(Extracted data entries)
▬▬▬▬▬▬▬▬▬▬

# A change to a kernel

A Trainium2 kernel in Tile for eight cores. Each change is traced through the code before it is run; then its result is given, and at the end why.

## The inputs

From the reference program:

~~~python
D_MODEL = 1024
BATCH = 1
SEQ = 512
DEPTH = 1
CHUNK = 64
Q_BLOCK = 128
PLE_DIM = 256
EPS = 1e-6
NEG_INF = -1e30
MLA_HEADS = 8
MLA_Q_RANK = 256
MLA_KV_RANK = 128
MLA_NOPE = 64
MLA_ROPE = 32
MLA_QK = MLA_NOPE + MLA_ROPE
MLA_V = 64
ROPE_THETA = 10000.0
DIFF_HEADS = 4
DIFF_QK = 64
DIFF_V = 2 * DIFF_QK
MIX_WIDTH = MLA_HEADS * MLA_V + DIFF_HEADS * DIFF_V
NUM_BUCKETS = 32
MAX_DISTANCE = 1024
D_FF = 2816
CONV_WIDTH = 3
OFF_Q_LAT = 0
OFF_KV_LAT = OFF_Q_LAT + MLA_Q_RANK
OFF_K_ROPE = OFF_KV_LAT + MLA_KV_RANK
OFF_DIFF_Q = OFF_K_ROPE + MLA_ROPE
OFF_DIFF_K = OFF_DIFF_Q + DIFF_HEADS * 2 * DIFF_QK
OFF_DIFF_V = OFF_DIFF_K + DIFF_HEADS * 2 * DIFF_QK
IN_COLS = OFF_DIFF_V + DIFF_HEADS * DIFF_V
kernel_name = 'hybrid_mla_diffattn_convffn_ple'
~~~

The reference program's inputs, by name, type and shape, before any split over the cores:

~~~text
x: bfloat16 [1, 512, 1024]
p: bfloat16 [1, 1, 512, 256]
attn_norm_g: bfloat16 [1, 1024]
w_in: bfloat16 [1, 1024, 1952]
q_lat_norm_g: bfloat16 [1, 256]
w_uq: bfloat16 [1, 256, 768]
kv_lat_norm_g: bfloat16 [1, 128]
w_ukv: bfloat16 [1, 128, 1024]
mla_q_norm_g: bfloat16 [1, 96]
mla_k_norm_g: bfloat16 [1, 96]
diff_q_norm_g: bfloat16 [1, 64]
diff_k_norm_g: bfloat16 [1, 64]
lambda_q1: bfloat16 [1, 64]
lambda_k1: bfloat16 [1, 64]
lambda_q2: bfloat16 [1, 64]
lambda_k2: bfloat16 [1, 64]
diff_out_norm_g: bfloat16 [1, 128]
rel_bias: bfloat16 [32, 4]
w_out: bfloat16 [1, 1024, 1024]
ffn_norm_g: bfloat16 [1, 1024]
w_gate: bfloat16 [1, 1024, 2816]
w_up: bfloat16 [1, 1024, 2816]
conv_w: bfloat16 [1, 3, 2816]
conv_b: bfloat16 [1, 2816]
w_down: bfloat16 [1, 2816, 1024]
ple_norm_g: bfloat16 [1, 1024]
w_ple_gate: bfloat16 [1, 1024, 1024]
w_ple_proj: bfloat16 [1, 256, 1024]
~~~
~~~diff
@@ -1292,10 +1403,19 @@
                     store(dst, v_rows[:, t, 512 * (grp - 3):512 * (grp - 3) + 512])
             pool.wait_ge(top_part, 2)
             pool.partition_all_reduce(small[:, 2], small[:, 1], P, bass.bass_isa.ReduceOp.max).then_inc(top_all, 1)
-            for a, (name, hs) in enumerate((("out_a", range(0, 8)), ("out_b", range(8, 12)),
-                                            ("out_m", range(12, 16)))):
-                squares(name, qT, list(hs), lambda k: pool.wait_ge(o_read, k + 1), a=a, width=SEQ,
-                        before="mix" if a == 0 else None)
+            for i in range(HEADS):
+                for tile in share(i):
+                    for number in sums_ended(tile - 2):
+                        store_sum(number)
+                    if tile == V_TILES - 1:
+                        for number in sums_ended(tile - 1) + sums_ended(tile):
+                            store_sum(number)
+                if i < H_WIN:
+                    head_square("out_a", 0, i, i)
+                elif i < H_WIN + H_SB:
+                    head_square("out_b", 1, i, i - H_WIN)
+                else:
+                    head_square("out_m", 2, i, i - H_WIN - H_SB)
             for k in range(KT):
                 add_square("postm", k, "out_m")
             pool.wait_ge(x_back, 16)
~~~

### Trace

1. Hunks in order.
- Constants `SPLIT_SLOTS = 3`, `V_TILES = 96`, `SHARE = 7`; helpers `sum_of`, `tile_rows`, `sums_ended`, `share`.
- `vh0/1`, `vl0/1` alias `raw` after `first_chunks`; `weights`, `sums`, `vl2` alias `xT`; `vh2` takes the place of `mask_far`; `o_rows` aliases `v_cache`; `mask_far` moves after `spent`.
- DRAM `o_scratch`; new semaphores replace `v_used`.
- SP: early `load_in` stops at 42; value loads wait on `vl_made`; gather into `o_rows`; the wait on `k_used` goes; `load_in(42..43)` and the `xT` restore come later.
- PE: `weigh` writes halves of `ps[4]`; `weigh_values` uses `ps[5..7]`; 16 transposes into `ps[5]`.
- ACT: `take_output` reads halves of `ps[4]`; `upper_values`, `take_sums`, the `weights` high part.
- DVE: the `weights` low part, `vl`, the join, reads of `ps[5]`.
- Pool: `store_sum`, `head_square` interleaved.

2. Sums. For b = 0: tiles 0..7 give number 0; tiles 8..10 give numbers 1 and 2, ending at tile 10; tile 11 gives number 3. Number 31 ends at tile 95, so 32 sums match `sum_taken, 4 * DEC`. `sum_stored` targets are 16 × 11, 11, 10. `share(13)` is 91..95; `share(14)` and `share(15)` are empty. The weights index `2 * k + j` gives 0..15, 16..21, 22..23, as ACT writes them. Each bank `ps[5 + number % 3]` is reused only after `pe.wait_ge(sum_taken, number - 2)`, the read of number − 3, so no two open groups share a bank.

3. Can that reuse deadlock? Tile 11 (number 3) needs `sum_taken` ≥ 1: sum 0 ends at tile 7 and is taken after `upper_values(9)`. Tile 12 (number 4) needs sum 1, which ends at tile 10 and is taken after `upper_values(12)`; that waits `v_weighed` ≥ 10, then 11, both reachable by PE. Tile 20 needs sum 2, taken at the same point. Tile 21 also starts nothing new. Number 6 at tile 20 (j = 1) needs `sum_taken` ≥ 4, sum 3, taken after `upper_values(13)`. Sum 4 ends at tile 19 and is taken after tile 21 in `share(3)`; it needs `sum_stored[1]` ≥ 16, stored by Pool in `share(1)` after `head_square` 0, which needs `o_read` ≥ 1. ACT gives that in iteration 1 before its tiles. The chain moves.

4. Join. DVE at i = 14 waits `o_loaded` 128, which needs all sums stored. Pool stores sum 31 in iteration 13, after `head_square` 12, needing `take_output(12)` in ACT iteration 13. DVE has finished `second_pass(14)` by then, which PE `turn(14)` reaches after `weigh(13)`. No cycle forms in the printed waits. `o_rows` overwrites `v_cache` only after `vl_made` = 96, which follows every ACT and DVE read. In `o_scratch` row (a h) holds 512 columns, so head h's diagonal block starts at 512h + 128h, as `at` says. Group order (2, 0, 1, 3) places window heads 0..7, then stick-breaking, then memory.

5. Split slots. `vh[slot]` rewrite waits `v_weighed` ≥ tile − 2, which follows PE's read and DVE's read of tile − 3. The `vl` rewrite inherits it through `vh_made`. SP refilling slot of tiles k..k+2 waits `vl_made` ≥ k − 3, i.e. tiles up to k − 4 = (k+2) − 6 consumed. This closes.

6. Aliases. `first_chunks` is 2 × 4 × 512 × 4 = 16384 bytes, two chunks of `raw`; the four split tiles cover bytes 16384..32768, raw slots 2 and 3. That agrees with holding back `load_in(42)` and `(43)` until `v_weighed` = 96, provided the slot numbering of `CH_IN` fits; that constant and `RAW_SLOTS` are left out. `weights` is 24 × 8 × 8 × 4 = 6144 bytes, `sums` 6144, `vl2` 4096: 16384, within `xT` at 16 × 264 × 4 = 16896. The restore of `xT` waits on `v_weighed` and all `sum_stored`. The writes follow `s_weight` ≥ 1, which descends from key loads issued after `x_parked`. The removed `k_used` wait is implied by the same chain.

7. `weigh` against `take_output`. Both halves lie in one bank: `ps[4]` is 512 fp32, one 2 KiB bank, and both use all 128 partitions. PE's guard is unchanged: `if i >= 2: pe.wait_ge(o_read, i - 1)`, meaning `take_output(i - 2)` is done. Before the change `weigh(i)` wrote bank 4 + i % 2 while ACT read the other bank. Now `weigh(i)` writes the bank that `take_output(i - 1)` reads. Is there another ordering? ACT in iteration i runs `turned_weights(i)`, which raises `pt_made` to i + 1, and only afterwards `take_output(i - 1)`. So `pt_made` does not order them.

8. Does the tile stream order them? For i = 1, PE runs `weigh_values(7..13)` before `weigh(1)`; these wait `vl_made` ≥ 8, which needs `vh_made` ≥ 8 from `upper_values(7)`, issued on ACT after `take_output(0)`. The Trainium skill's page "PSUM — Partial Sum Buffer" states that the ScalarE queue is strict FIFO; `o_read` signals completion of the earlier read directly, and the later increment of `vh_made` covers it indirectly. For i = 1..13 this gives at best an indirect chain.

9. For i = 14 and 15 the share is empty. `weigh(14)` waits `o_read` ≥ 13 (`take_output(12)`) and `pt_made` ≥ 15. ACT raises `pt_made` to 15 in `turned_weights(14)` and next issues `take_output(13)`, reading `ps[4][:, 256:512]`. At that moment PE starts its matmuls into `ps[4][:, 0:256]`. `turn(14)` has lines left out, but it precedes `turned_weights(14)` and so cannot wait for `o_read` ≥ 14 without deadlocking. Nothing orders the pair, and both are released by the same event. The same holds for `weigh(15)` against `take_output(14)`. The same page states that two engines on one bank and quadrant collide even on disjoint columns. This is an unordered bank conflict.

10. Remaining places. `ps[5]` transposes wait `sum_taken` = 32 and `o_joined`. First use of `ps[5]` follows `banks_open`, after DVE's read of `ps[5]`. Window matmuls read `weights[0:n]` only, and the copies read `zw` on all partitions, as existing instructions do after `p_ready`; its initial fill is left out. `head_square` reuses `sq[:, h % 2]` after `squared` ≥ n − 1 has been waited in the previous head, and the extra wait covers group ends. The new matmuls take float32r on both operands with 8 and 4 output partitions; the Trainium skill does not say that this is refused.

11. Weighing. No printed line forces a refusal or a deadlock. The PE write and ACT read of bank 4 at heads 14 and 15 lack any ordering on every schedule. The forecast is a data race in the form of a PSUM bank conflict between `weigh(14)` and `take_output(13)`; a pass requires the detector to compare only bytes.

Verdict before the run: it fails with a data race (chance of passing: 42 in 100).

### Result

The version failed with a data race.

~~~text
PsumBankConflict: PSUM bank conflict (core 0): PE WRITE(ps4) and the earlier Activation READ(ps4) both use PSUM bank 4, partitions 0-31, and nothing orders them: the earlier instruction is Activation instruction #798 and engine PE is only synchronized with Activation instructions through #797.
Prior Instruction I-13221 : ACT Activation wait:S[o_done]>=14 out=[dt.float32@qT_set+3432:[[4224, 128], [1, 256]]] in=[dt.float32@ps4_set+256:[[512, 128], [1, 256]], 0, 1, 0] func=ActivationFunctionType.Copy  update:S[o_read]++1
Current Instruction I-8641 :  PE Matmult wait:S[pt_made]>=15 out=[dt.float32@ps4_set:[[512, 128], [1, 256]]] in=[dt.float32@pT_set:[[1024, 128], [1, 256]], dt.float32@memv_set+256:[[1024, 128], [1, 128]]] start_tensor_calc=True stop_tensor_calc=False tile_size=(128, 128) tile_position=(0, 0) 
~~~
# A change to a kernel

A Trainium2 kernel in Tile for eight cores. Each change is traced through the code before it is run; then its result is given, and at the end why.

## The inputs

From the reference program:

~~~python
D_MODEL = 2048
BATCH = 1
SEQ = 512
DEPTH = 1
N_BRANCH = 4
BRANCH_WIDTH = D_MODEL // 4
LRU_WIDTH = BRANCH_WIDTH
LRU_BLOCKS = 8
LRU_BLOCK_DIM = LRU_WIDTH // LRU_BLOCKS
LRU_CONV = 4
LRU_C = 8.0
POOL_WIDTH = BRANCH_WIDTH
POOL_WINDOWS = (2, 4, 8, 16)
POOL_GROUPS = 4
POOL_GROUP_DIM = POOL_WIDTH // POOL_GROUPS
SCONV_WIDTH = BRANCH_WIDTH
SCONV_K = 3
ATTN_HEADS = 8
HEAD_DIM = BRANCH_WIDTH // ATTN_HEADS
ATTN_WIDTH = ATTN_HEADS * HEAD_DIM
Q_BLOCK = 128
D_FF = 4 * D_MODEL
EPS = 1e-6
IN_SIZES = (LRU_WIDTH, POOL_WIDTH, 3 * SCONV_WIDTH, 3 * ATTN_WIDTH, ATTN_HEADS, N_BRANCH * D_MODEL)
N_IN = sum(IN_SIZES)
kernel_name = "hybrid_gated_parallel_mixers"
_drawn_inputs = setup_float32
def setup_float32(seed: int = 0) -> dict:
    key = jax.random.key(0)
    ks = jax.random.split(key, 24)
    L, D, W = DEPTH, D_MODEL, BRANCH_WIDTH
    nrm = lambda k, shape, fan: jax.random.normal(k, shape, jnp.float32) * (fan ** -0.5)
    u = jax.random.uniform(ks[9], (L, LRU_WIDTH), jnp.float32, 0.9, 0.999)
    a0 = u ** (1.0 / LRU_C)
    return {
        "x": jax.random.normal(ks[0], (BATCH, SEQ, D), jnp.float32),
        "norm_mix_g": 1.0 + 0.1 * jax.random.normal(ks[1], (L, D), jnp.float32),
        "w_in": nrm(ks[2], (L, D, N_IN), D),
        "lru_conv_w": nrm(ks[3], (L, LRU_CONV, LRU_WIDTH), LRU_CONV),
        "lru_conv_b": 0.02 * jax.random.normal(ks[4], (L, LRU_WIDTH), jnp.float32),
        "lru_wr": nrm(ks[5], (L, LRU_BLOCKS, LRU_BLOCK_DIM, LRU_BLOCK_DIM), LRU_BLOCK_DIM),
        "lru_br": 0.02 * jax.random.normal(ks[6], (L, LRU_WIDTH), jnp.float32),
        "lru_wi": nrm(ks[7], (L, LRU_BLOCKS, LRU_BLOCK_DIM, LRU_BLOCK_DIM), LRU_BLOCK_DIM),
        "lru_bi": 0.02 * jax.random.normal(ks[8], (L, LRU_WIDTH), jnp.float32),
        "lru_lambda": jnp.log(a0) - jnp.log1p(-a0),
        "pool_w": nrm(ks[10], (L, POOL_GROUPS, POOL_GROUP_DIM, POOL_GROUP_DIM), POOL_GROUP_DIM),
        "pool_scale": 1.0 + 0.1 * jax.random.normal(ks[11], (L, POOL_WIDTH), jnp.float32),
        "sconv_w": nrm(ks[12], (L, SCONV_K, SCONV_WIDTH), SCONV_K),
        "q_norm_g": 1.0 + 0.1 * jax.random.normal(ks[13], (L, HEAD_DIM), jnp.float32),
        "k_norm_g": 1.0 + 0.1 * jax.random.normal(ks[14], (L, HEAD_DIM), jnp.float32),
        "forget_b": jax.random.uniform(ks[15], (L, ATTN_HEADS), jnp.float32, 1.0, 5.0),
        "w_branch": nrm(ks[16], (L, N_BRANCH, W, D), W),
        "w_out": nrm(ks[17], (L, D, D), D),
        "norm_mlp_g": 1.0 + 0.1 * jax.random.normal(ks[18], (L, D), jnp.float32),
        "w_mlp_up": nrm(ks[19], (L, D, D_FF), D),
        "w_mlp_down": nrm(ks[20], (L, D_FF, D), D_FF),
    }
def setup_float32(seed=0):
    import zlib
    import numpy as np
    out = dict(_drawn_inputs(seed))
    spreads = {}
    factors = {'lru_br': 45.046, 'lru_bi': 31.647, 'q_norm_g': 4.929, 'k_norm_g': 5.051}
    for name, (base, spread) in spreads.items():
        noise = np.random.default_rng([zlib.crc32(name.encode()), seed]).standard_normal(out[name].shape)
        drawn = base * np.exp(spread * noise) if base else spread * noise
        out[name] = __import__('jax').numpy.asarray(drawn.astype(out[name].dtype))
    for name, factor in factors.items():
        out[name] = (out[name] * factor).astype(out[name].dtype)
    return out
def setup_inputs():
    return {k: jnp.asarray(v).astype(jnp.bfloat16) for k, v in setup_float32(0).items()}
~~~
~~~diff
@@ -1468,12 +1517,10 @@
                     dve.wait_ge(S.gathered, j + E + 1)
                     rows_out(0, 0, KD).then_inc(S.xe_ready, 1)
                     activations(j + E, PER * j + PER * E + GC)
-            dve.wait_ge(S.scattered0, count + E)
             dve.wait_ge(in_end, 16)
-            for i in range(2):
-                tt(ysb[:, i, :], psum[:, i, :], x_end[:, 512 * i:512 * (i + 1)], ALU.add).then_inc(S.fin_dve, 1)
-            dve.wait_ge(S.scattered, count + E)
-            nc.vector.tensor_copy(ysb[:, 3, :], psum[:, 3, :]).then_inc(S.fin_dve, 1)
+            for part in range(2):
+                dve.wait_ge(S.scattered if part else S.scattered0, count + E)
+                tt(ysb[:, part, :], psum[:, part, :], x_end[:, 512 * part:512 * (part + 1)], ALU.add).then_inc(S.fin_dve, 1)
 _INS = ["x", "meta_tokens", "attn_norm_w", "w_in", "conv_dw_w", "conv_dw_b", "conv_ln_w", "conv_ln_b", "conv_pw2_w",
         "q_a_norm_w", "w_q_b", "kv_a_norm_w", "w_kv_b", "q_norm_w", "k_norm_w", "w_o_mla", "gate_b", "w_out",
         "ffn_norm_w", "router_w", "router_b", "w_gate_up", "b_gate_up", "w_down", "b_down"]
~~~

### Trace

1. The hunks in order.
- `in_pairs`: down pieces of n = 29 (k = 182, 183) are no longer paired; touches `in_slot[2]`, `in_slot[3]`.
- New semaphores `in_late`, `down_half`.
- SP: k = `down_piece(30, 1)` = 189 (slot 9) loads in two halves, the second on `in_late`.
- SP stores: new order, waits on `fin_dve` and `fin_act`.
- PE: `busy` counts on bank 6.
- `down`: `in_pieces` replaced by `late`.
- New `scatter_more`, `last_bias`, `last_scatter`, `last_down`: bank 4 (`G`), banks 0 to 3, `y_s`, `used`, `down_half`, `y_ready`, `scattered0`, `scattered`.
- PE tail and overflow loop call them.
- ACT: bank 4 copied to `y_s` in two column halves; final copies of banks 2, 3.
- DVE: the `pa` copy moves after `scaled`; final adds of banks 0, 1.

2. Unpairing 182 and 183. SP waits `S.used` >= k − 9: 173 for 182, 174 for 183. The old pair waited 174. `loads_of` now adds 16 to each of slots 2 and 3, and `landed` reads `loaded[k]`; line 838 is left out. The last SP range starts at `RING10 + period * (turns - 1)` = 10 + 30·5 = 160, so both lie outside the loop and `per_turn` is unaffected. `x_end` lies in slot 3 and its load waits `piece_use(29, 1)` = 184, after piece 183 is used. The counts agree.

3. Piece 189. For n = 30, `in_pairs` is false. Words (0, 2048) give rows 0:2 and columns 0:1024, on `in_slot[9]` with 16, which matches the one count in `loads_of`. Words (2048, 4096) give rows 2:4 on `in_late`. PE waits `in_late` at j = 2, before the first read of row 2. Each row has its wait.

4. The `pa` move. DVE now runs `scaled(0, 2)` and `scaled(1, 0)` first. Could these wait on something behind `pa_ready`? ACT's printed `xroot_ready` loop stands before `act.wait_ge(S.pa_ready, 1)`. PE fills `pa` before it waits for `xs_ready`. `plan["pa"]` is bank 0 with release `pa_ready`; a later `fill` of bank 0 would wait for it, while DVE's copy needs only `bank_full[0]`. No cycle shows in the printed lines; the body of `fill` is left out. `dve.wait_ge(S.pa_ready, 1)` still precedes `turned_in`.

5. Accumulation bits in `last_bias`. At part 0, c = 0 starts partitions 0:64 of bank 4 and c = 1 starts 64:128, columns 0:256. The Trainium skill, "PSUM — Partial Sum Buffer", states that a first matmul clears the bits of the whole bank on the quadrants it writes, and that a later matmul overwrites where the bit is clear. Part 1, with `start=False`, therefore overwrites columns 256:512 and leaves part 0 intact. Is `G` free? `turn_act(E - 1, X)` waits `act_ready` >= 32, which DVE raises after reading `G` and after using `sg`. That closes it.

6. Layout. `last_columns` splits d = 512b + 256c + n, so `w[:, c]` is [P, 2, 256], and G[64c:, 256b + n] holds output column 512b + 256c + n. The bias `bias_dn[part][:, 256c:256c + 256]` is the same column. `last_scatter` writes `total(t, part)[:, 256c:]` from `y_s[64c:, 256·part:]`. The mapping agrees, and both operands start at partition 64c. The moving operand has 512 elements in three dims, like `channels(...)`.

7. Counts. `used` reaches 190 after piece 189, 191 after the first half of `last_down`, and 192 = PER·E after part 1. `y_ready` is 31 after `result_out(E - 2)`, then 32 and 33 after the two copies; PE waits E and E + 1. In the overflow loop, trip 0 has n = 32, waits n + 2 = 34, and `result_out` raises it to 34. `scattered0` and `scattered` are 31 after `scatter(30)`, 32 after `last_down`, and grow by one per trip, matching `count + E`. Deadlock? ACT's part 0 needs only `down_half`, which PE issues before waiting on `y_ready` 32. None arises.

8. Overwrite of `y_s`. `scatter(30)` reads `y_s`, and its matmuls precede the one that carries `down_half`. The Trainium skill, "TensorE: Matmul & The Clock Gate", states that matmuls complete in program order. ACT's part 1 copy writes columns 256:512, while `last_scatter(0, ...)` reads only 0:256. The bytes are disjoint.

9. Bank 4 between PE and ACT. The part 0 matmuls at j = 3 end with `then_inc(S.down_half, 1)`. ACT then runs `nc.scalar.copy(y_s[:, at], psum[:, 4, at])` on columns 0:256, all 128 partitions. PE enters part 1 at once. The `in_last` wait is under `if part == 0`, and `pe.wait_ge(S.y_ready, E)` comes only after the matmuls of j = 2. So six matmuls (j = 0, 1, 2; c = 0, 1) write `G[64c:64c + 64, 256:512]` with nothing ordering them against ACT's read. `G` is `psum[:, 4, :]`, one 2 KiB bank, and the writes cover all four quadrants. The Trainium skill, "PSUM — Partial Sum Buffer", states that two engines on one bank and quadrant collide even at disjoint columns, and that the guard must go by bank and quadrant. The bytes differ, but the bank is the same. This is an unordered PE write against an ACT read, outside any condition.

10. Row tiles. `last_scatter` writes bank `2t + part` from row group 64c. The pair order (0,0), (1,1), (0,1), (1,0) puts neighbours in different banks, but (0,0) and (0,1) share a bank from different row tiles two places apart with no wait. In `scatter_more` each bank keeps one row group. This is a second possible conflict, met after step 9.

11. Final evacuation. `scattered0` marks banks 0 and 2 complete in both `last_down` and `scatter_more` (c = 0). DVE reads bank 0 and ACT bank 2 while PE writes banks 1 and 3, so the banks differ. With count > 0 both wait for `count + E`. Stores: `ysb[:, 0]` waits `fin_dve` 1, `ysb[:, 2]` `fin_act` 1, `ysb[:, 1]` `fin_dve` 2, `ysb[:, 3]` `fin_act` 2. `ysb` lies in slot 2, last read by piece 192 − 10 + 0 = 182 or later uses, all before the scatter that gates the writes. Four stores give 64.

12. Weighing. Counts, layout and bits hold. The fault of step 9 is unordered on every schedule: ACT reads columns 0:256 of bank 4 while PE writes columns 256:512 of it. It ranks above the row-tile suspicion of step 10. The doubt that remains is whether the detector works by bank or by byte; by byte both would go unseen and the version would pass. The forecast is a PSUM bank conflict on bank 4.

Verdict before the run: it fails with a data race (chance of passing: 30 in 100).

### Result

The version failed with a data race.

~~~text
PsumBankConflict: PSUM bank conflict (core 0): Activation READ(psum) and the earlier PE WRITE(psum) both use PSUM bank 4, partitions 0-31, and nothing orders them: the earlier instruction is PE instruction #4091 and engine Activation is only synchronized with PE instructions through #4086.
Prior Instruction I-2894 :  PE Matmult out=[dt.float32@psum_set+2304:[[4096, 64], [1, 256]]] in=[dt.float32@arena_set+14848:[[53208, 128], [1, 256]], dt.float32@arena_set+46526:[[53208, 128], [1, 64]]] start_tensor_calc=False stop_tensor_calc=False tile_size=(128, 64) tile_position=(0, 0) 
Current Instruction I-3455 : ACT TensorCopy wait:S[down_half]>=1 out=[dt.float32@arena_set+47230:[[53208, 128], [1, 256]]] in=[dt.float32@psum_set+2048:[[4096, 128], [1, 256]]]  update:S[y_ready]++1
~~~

▬▬▬▬▬▬▬▬▬▬

- WHAT TO PRODUCE: With "PsumBankConflict" as the string to find, copy every line of the records that holds it.

- TASK OUTPUT:
PsumBankConflict: PSUM bank conflict (core 0): PE WRITE(ps4) and the earlier Activation READ(ps4) both use PSUM bank 4, partitions 0-31, and nothing orders them: the earlier instruction is Activation instruction #798 and engine PE is only synchronized with Activation instructions through #797.
PsumBankConflict: PSUM bank conflict (core 0): Activation READ(psum) and the earlier PE WRITE(psum) both use PSUM bank 4, partitions 0-31, and nothing orders them: the earlier instruction is PE instruction #4091 and engine Activation is only synchronized with PE instructions through #4086.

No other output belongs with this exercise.